WHAT TO WORK ON -
Word for word, restate the lines of the material below from its first line through the one containing "last = mm(ps[0][top:top". Omit the rest.

RAW DATA -
================================

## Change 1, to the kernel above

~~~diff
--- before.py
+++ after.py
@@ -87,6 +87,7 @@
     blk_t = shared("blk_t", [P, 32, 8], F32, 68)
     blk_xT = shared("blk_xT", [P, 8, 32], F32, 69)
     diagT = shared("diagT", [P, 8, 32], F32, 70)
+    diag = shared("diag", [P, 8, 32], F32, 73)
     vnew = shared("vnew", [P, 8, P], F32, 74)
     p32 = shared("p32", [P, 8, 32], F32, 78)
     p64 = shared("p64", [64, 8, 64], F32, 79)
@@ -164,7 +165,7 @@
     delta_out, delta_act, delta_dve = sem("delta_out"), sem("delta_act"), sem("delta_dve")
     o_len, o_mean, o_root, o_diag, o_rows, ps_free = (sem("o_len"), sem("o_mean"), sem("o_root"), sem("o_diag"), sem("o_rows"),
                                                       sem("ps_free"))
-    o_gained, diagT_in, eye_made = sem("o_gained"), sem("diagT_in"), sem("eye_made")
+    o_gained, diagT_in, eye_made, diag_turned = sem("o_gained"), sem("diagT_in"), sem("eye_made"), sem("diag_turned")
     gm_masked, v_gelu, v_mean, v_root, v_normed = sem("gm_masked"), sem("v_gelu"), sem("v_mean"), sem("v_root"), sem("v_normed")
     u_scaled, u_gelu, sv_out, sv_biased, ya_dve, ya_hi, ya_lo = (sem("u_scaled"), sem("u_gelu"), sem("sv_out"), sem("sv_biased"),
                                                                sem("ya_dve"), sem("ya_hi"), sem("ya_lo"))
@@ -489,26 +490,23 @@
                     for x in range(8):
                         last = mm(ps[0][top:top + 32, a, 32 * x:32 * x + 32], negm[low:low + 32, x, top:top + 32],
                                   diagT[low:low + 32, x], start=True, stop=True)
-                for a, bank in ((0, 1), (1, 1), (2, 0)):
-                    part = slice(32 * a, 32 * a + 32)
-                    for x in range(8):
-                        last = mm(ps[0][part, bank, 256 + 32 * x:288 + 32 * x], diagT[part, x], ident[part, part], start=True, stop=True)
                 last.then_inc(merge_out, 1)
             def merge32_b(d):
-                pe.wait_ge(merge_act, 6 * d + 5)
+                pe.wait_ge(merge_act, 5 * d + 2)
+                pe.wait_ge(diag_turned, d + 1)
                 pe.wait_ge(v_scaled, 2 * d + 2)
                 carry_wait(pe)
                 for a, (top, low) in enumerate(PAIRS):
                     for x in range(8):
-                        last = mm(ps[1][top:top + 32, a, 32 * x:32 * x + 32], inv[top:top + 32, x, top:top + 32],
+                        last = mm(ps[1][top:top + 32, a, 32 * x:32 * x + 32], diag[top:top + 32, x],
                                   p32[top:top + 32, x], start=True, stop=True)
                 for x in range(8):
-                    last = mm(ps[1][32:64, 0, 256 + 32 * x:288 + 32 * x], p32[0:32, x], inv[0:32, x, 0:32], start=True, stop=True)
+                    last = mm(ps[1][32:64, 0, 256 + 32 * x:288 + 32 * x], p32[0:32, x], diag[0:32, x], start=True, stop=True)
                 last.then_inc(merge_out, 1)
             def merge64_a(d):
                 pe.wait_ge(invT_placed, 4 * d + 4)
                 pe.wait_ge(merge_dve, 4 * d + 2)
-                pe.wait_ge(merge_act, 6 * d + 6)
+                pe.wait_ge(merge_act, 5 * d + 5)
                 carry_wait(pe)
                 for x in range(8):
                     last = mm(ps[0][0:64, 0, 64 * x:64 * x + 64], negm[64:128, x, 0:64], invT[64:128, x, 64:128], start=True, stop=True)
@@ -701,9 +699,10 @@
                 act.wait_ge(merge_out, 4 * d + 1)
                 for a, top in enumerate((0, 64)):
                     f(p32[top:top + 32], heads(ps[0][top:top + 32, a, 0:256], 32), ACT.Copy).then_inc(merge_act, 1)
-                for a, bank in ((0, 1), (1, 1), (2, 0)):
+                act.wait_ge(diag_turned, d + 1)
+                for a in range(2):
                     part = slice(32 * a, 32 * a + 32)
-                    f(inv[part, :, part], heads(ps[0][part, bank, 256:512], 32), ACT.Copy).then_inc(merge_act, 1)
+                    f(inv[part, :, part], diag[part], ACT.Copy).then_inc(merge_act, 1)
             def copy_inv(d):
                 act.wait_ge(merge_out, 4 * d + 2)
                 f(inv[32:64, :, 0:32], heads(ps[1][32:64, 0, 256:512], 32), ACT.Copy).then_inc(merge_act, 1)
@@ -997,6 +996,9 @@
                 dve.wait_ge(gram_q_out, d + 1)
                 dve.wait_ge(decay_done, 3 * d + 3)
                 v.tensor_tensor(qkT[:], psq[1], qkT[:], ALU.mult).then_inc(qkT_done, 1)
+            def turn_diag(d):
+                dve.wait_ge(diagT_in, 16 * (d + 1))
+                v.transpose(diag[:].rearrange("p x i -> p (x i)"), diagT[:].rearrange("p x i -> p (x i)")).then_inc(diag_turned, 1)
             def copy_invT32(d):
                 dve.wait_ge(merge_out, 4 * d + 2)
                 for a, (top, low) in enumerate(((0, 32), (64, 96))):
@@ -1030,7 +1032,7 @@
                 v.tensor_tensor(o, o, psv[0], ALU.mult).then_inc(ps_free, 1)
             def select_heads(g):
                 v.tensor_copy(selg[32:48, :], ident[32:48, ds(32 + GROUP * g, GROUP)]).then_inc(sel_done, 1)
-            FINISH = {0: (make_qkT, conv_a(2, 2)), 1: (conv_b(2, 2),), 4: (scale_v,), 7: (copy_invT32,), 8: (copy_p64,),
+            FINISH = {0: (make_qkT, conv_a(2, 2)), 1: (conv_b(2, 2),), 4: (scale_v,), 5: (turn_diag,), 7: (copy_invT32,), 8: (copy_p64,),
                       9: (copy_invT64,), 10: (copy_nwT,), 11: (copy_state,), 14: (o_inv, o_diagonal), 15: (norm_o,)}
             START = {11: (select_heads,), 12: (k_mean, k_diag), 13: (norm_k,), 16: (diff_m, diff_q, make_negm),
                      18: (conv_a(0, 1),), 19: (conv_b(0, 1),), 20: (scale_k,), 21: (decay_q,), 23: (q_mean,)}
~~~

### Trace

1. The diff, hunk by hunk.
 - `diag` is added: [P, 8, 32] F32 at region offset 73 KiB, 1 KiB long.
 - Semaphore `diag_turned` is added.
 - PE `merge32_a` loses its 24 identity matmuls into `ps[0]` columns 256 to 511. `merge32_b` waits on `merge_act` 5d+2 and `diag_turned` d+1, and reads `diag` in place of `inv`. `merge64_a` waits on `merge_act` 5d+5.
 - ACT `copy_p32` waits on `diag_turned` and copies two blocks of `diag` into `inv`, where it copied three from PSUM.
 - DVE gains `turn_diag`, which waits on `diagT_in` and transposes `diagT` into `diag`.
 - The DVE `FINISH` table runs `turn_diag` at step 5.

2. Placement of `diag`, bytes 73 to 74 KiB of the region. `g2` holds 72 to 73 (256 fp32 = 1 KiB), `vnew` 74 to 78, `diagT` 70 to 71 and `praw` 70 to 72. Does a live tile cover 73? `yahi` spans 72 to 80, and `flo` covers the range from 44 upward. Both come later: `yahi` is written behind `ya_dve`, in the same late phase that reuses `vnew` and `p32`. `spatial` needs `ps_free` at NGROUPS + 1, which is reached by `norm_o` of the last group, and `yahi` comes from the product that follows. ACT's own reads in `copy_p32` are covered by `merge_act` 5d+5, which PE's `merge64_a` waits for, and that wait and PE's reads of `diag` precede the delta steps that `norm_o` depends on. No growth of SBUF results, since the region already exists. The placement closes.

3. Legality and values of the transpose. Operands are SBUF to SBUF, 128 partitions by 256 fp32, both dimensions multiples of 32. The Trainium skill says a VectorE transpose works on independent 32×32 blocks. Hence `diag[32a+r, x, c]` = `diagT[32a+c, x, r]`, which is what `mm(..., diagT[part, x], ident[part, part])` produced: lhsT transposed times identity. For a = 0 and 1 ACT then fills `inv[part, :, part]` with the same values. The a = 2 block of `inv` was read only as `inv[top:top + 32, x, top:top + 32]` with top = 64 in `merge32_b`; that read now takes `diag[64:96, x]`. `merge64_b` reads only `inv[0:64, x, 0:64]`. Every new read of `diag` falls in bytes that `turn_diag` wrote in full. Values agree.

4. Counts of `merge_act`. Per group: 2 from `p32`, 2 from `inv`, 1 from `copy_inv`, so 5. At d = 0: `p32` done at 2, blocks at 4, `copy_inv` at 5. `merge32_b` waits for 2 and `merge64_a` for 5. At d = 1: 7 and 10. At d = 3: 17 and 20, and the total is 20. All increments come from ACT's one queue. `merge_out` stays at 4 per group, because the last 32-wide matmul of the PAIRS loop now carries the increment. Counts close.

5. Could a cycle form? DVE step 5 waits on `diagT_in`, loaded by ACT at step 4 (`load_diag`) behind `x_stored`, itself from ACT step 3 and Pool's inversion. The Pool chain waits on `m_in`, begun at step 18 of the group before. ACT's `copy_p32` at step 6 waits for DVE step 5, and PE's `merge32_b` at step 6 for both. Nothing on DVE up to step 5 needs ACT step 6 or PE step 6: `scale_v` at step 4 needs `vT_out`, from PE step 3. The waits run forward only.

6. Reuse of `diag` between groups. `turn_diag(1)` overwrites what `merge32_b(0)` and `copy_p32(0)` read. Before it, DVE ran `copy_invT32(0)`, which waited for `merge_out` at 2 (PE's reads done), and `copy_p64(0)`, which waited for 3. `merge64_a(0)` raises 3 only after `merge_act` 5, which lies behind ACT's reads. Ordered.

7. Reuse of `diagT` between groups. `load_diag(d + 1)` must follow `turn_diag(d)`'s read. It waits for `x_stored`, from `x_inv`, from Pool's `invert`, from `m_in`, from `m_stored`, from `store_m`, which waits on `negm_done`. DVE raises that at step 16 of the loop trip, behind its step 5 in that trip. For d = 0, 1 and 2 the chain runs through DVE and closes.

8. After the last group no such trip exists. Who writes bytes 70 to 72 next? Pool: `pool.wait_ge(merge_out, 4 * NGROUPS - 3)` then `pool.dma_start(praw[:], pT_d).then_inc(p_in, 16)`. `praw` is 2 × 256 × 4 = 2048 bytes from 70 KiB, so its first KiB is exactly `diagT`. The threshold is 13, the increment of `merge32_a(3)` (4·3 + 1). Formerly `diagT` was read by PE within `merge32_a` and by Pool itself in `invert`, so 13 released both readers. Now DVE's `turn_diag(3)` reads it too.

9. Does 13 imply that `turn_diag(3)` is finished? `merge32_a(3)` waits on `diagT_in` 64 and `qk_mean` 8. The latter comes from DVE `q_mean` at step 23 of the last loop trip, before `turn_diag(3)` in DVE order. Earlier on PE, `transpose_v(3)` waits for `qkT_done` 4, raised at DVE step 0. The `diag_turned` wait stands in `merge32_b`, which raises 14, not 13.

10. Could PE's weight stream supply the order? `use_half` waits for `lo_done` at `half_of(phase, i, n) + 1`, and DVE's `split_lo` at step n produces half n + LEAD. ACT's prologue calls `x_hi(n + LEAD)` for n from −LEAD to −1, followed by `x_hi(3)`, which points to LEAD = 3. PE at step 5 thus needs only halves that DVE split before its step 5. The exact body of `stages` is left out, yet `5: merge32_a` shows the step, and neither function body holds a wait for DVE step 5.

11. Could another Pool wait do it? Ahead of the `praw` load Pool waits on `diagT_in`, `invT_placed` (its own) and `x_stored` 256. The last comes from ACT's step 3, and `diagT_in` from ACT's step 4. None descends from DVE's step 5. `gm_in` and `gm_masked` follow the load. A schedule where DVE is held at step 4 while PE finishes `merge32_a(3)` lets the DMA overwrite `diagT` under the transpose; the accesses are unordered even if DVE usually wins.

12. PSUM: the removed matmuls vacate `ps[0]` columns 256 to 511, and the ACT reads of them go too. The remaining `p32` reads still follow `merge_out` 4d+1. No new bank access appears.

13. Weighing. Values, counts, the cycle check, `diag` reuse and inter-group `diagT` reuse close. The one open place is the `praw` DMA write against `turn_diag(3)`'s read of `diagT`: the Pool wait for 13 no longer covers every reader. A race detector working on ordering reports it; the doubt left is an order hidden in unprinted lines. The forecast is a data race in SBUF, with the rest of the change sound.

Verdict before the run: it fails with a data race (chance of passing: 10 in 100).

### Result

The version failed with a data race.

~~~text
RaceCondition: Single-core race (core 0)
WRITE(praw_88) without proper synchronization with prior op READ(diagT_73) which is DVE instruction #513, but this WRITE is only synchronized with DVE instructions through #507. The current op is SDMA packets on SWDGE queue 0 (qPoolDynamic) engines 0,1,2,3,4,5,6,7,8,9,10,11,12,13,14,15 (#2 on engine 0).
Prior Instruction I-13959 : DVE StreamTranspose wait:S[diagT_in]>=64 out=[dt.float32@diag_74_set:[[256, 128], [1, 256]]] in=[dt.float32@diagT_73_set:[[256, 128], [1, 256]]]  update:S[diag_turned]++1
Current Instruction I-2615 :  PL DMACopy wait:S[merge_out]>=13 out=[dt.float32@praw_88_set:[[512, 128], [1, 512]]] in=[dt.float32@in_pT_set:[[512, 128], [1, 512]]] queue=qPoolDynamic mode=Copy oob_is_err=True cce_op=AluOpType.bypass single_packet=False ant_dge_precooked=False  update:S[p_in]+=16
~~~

================================

WRITTEN ANSWER -
## Change 1, to the kernel above

~~~diff
--- before.py
+++ after.py
@@ -87,6 +87,7 @@
     blk_t = shared("blk_t", [P, 32, 8], F32, 68)
     blk_xT = shared("blk_xT", [P, 8, 32], F32, 69)
     diagT = shared("diagT", [P, 8, 32], F32, 70)
+    diag = shared("diag", [P, 8, 32], F32, 73)
     vnew = shared("vnew", [P, 8, P], F32, 74)
     p32 = shared("p32", [P, 8, 32], F32, 78)
     p64 = shared("p64", [64, 8, 64], F32, 79)
@@ -164,7 +165,7 @@
     delta_out, delta_act, delta_dve = sem("delta_out"), sem("delta_act"), sem("delta_dve")
     o_len, o_mean, o_root, o_diag, o_rows, ps_free = (sem("o_len"), sem("o_mean"), sem("o_root"), sem("o_diag"), sem("o_rows"),
                                                       sem("ps_free"))
-    o_gained, diagT_in, eye_made = sem("o_gained"), sem("diagT_in"), sem("eye_made")
+    o_gained, diagT_in, eye_made, diag_turned = sem("o_gained"), sem("diagT_in"), sem("eye_made"), sem("diag_turned")
     gm_masked, v_gelu, v_mean, v_root, v_normed = sem("gm_masked"), sem("v_gelu"), sem("v_mean"), sem("v_root"), sem("v_normed")
     u_scaled, u_gelu, sv_out, sv_biased, ya_dve, ya_hi, ya_lo = (sem("u_scaled"), sem("u_gelu"), sem("sv_out"), sem("sv_biased"),
                                                                sem("ya_dve"), sem("ya_hi"), sem("ya_lo"))
@@ -489,26 +490,23 @@
                     for x in range(8):
                         last = mm(ps[0][top:top + 32, a, 32 * x:32 * x + 32], negm[low:low + 32, x, top:top + 32],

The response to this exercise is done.